__WHAT IS REQUIRED__: Within these entries, which lines include the string "Fori"? Copy each one.

(Items from a dataset)
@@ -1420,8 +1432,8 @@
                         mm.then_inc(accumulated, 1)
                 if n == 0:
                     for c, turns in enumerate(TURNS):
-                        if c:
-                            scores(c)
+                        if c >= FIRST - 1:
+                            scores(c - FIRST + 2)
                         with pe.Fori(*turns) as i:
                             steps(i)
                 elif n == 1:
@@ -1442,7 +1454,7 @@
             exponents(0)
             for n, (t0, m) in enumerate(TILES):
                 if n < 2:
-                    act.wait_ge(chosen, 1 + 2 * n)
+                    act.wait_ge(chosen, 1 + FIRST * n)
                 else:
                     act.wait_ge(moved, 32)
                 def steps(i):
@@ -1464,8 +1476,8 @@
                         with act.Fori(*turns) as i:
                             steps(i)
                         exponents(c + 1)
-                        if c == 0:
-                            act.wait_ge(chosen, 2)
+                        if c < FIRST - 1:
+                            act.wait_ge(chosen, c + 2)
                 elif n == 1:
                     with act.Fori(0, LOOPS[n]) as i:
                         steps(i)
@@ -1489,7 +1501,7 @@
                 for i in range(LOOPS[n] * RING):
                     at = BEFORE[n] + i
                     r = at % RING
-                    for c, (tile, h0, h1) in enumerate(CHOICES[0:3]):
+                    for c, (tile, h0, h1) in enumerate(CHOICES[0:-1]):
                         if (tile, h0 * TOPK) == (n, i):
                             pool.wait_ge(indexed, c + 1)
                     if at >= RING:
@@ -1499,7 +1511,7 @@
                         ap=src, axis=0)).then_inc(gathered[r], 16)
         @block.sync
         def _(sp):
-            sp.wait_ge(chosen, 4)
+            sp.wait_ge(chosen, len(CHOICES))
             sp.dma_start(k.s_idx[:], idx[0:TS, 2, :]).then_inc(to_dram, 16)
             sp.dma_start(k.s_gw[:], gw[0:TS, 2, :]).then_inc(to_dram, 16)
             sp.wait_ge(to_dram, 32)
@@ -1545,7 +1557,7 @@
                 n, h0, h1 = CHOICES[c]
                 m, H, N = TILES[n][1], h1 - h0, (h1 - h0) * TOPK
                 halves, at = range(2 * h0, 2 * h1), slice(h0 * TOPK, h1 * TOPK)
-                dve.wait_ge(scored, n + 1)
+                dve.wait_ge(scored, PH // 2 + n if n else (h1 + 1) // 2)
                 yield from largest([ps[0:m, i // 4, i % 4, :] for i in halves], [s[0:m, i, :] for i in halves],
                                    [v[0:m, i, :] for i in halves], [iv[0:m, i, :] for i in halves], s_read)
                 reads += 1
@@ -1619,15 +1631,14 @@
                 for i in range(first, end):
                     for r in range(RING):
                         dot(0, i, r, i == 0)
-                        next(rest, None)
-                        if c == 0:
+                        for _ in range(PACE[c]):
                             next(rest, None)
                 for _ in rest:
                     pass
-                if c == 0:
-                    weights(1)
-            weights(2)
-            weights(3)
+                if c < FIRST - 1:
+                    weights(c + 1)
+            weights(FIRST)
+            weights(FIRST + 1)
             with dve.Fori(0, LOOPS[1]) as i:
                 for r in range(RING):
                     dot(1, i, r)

__SOLUTION TO THIS EXERCISE__:
                         with pe.Fori(*turns) as i:
                         with act.Fori(*turns) as i:
                     with act.Fori(0, LOOPS[n]) as i:
             with dve.Fori(0, LOOPS[1]) as i:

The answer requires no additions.